* _Records for this exercise_
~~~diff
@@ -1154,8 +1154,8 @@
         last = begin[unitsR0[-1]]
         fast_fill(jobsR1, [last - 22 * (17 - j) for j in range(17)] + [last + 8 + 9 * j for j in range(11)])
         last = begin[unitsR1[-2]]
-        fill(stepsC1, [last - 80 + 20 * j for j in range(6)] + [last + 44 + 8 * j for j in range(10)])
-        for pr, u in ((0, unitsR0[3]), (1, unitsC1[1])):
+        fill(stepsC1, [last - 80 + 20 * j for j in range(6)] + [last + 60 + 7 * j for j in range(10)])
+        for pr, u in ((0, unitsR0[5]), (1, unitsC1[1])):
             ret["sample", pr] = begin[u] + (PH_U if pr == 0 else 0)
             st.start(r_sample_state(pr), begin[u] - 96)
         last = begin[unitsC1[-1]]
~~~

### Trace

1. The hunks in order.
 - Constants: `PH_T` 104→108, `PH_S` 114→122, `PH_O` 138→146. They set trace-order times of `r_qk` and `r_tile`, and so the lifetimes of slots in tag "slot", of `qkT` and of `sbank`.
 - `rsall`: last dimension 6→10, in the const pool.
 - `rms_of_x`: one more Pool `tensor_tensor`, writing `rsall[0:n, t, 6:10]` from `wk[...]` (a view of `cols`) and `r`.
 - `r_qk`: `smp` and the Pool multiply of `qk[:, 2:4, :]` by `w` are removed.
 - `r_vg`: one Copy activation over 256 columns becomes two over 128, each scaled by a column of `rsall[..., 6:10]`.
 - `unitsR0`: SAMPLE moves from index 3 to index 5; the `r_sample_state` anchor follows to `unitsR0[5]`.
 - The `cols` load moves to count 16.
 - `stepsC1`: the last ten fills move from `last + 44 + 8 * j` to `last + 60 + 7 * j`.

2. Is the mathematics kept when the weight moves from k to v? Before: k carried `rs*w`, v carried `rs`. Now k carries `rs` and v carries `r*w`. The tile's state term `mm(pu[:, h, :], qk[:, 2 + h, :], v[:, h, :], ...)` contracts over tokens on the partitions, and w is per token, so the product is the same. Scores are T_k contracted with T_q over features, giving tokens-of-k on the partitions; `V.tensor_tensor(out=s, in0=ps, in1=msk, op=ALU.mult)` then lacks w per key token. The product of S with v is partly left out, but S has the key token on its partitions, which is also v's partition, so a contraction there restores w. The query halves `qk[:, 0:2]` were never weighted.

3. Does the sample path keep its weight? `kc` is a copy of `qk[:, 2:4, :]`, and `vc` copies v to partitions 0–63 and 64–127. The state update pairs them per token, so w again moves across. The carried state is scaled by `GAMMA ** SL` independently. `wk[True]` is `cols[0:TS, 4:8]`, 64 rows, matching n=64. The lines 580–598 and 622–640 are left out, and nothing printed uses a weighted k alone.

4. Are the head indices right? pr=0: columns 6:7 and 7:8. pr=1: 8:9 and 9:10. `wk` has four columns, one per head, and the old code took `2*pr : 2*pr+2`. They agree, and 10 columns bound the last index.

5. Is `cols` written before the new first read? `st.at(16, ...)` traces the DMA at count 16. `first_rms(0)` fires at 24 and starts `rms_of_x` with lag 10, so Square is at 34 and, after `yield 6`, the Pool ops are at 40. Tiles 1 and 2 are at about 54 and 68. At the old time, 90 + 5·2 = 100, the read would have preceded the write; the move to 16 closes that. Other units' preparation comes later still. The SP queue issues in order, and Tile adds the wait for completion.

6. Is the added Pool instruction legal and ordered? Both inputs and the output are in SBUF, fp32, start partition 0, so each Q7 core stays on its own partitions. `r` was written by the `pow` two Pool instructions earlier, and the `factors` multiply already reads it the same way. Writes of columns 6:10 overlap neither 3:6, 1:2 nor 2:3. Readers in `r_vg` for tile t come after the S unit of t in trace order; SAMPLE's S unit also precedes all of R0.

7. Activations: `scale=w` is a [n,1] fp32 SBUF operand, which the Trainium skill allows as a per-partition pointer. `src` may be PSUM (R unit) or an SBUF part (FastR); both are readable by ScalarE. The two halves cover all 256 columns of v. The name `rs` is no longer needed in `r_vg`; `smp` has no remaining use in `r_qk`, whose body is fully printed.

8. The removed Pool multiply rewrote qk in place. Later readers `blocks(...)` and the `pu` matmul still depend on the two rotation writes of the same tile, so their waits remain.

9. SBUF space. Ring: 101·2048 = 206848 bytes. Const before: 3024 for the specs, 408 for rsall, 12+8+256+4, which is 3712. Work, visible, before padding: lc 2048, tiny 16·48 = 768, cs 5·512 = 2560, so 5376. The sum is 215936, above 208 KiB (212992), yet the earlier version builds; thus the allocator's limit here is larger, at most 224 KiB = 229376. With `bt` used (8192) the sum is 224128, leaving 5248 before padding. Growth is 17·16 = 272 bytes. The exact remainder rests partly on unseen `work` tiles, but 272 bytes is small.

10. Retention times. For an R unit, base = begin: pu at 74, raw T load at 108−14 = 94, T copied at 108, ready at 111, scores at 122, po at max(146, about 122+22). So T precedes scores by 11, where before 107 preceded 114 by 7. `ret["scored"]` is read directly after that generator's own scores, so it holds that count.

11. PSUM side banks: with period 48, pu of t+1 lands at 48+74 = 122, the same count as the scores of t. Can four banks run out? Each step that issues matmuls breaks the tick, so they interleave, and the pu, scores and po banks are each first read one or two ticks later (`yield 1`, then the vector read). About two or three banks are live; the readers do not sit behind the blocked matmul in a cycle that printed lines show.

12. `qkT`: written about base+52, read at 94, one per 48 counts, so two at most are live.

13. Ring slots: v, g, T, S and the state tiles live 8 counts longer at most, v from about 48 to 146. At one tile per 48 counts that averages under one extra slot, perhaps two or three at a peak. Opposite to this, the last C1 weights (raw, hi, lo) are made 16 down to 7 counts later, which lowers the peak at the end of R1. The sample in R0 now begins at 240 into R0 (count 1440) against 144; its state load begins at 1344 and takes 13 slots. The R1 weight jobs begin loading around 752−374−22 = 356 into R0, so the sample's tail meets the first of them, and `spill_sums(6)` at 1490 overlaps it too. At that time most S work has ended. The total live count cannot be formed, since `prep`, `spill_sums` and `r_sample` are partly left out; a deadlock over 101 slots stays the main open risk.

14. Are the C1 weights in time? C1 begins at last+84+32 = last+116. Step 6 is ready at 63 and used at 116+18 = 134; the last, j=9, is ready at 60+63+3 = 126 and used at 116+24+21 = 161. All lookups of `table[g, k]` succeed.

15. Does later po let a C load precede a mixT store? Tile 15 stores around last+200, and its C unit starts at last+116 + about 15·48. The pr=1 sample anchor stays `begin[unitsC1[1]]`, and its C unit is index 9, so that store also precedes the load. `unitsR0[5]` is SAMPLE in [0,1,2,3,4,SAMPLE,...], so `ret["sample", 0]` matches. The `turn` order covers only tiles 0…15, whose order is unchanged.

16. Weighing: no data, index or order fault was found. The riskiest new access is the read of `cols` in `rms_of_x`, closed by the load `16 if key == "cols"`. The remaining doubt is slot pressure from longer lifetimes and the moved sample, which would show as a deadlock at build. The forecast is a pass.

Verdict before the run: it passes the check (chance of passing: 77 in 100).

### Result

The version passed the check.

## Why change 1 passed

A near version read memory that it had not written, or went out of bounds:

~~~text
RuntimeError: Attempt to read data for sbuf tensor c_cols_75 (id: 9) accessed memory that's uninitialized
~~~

* _What you will do_
Work out how many lines of the data above contain the string "removed" and give the number alone.

* _Solution below_
2